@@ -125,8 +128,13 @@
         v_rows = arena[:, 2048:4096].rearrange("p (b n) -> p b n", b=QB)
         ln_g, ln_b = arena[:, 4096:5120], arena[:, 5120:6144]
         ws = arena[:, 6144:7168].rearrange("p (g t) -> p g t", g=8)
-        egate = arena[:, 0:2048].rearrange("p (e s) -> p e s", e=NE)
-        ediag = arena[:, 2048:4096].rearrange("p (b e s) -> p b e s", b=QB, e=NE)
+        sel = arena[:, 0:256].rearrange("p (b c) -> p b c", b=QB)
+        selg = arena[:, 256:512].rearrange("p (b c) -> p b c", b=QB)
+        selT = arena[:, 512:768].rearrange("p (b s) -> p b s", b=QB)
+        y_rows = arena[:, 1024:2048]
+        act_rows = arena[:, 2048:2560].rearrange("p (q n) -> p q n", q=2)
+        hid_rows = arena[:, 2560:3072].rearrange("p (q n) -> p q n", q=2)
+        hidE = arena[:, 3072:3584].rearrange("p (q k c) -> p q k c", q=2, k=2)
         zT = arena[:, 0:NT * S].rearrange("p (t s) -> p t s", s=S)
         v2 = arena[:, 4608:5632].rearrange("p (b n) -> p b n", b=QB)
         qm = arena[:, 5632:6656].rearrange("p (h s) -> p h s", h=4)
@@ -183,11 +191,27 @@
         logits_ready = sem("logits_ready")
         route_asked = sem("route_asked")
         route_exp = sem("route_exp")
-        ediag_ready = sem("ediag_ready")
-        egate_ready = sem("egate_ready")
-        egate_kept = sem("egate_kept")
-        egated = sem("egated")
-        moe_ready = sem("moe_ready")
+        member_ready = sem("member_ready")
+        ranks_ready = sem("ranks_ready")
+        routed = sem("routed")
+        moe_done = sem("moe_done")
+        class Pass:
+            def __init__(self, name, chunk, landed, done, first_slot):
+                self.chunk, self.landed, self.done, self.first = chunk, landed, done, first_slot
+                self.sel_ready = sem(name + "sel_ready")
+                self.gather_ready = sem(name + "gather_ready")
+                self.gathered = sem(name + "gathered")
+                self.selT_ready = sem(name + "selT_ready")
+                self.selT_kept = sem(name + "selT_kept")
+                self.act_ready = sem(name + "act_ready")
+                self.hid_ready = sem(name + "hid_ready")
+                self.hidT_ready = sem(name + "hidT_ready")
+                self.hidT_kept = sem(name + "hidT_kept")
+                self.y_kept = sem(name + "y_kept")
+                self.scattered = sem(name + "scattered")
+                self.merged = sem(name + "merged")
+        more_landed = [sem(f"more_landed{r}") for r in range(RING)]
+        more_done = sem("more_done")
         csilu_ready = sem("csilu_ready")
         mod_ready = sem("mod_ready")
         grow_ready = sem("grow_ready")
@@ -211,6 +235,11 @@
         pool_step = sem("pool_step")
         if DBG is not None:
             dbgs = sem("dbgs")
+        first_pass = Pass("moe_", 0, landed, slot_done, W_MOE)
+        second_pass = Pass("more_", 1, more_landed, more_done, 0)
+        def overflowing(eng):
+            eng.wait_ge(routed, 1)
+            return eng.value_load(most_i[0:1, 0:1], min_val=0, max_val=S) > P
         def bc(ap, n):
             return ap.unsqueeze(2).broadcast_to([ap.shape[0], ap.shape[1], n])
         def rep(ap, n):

> WHAT YOU SHOULD DO
Please copy nothing but the lines from the one that holds "r in range(RING)]" through the last line of the material above, exactly as written.

> TASK SOLUTION
+        more_landed = [sem(f"more_landed{r}") for r in range(RING)]
+        more_done = sem("more_done")
         csilu_ready = sem("csilu_ready")
         mod_ready = sem("mod_ready")
         grow_ready = sem("grow_ready")
@@ -211,6 +235,11 @@
         pool_step = sem("pool_step")
         if DBG is not None:
             dbgs = sem("dbgs")
+        first_pass = Pass("moe_", 0, landed, slot_done, W_MOE)
+        second_pass = Pass("more_", 1, more_landed, more_done, 0)
+        def overflowing(eng):
+            eng.wait_ge(routed, 1)
+            return eng.value_load(most_i[0:1, 0:1], min_val=0, max_val=S) > P
         def bc(ap, n):
             return ap.unsqueeze(2).broadcast_to([ap.shape[0], ap.shape[1], n])
         def rep(ap, n):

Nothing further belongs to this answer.